◆ Work to be completed: Look for the word "ahead" in the material below. Copy each line that has it.

◆ Data listing:
+++++

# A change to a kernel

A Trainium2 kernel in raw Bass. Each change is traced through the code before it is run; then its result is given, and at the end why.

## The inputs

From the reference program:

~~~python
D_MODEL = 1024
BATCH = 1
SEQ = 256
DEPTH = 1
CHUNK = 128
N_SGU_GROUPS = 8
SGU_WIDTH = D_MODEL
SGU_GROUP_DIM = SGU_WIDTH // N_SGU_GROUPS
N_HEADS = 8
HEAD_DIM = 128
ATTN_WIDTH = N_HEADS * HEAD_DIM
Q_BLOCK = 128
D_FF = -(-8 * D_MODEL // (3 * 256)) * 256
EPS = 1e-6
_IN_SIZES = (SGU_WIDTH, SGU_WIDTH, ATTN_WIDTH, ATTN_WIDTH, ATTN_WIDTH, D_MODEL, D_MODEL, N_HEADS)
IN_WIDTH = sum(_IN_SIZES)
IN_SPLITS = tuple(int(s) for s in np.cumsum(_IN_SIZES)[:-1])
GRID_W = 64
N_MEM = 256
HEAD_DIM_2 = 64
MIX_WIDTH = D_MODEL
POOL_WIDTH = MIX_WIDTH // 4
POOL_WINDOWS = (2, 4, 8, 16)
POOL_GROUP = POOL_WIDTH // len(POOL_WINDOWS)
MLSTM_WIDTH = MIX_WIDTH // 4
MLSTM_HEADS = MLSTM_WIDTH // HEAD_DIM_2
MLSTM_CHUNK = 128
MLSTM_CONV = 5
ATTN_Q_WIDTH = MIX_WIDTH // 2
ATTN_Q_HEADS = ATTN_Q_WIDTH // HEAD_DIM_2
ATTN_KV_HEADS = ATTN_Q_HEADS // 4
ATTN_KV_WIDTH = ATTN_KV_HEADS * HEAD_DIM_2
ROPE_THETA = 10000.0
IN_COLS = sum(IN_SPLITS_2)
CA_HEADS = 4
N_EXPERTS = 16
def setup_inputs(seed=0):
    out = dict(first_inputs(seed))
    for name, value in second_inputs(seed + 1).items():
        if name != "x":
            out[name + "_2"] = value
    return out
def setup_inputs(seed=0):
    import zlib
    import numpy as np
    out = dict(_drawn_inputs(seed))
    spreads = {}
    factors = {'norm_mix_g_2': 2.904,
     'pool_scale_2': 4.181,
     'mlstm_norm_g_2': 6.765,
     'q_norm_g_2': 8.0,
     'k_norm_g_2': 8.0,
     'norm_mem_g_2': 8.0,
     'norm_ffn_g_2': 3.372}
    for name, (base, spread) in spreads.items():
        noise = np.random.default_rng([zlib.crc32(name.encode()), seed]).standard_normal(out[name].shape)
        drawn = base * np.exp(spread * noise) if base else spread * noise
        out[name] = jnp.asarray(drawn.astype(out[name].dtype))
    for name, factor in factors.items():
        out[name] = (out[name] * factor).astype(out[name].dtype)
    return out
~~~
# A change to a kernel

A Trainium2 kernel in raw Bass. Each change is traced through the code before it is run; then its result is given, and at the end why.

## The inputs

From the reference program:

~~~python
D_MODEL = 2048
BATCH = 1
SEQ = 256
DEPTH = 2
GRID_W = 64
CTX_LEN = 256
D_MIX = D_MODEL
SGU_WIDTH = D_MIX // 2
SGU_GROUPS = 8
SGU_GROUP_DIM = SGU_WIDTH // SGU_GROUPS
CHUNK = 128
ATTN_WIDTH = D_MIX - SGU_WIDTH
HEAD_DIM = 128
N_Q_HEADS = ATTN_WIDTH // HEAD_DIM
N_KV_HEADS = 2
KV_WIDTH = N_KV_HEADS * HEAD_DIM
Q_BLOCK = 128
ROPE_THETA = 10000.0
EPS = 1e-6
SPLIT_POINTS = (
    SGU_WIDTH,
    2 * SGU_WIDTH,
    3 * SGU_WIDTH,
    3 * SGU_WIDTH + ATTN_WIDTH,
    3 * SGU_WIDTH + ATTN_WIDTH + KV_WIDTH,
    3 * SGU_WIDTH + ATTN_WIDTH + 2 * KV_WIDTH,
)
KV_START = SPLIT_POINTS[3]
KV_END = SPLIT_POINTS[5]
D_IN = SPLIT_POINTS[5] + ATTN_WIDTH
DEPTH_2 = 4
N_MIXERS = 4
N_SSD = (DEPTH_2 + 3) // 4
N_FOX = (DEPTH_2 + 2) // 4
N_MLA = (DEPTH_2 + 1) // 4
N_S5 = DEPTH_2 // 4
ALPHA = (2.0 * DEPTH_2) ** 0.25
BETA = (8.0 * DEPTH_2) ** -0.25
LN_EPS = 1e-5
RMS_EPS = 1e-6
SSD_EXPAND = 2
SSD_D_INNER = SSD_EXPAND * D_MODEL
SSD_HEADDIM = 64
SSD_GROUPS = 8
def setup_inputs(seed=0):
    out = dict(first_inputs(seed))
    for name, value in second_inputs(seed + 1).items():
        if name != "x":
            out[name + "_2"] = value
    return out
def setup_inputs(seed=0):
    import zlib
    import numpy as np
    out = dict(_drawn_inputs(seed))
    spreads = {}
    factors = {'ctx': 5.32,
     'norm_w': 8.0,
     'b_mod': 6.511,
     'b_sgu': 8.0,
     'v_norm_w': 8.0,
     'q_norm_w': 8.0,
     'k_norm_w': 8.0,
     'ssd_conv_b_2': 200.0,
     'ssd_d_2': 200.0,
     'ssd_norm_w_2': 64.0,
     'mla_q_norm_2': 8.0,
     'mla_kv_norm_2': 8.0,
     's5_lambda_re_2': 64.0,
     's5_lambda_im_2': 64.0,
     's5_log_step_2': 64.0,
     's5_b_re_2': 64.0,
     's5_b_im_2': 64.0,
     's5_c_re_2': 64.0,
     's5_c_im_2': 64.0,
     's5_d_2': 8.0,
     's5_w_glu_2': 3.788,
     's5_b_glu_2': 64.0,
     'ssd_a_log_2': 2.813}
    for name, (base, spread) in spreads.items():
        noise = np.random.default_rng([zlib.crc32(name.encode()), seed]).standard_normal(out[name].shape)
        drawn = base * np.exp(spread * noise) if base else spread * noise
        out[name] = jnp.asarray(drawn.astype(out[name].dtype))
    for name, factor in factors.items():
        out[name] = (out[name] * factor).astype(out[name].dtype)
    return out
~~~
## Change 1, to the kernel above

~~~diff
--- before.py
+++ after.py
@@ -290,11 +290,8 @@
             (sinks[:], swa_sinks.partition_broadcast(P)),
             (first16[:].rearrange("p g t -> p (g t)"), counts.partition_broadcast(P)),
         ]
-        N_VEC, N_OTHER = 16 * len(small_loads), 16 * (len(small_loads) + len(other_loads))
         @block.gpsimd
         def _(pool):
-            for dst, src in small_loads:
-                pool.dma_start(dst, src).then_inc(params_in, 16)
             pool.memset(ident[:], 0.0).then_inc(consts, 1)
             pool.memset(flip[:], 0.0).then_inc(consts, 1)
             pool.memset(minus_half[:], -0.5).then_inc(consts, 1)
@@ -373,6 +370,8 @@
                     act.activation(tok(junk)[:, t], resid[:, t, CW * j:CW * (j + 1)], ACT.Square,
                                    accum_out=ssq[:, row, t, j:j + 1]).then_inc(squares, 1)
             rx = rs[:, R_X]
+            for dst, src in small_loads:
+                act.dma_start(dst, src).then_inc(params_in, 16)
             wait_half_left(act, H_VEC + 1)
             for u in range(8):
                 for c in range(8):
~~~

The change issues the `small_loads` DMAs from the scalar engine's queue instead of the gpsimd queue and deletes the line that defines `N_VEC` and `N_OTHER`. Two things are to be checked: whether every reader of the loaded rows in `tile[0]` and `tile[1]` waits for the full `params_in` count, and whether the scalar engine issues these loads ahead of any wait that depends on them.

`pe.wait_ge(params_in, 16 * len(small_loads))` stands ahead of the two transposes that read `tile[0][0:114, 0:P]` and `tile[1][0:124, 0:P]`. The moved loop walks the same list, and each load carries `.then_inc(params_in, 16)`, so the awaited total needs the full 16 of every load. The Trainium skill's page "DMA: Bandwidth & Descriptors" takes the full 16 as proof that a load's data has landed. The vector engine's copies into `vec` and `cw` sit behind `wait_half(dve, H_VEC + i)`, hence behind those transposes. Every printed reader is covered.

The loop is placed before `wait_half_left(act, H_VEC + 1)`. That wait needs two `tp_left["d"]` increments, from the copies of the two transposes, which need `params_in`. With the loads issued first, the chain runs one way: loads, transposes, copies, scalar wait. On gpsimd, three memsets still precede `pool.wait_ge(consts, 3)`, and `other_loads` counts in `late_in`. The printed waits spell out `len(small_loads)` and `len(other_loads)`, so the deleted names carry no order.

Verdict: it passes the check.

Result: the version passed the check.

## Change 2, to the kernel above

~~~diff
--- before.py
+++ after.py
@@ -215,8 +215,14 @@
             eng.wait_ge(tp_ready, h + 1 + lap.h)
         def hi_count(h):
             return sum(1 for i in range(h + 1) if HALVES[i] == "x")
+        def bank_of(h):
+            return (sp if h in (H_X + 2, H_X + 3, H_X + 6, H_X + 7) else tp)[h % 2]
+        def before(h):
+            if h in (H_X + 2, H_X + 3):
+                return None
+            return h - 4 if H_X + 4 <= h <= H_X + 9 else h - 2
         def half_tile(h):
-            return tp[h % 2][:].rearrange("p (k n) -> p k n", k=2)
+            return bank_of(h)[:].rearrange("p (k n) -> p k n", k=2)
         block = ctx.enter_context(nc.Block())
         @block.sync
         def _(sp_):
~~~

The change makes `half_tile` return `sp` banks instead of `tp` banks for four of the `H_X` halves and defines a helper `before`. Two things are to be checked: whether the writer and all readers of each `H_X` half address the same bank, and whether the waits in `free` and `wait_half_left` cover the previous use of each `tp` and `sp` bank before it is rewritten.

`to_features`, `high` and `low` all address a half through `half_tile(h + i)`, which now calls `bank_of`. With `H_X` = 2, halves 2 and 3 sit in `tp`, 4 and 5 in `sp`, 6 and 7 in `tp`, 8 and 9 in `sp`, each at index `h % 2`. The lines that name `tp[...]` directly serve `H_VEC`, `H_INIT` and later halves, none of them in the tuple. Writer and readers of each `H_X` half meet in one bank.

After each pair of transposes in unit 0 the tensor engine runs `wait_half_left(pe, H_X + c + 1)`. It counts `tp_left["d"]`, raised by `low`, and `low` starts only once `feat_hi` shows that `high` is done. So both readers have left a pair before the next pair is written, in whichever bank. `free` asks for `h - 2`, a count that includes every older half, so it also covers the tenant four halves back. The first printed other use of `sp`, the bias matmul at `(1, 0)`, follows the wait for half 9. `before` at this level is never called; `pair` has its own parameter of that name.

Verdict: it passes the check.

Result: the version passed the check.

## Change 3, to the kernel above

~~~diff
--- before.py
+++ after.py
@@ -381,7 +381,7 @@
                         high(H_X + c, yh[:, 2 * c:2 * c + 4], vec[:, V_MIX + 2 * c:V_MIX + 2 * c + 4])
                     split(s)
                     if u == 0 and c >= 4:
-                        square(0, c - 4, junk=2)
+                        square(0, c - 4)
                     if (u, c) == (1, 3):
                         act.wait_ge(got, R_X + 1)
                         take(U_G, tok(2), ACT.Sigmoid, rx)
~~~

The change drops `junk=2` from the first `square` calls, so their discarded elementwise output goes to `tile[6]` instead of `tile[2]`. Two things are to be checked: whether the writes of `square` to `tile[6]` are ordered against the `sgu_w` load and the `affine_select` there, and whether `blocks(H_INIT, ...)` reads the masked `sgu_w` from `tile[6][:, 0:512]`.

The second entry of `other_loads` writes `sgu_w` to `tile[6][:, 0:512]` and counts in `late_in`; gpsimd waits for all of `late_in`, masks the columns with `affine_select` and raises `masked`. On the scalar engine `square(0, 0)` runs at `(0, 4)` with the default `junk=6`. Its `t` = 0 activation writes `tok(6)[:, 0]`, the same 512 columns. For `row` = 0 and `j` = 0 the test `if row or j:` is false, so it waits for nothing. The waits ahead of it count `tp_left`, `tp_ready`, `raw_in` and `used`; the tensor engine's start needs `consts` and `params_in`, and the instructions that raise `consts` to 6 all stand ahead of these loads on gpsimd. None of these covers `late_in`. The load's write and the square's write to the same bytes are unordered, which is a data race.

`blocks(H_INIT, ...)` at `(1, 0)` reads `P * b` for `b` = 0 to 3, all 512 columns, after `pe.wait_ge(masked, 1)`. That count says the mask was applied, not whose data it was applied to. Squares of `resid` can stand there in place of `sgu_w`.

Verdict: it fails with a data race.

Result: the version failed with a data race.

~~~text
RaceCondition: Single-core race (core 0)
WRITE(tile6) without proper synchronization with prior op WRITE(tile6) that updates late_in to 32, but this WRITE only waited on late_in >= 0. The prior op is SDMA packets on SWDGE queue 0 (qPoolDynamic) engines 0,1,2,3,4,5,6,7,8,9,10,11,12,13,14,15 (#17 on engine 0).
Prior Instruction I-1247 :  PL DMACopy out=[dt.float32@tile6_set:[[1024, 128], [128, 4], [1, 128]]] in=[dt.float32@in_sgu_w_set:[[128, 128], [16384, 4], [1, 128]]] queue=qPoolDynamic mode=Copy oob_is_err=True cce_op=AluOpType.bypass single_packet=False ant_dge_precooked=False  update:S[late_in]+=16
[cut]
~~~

+++++

◆ Written solution:
The change issues the `small_loads` DMAs from the scalar engine's queue instead of the gpsimd queue and deletes the line that defines `N_VEC` and `N_OTHER`. Two things are to be checked: whether every reader of the loaded rows in `tile[0]` and `tile[1]` waits for the full `params_in` count, and whether the scalar engine issues these loads ahead of any wait that depends on them.
`pe.wait_ge(params_in, 16 * len(small_loads))` stands ahead of the two transposes that read `tile[0][0:114, 0:P]` and `tile[1][0:124, 0:P]`. The moved loop walks the same list, and each load carries `.then_inc(params_in, 16)`, so the awaited total needs the full 16 of every load. The Trainium skill's page "DMA: Bandwidth & Descriptors" takes the full 16 as proof that a load's data has landed. The vector engine's copies into `vec` and `cw` sit behind `wait_half(dve, H_VEC + i)`, hence behind those transposes. Every printed reader is covered.
The second entry of `other_loads` writes `sgu_w` to `tile[6][:, 0:512]` and counts in `late_in`; gpsimd waits for all of `late_in`, masks the columns with `affine_select` and raises `masked`. On the scalar engine `square(0, 0)` runs at `(0, 4)` with the default `junk=6`. Its `t` = 0 activation writes `tok(6)[:, 0]`, the same 512 columns. For `row` = 0 and `j` = 0 the test `if row or j:` is false, so it waits for nothing. The waits ahead of it count `tp_left`, `tp_ready`, `raw_in` and `used`; the tensor engine's start needs `consts` and `params_in`, and the instructions that raise `consts` to 6 all stand ahead of these loads on gpsimd. None of these covers `late_in`. The load's write and the square's write to the same bytes are unordered, which is a data race.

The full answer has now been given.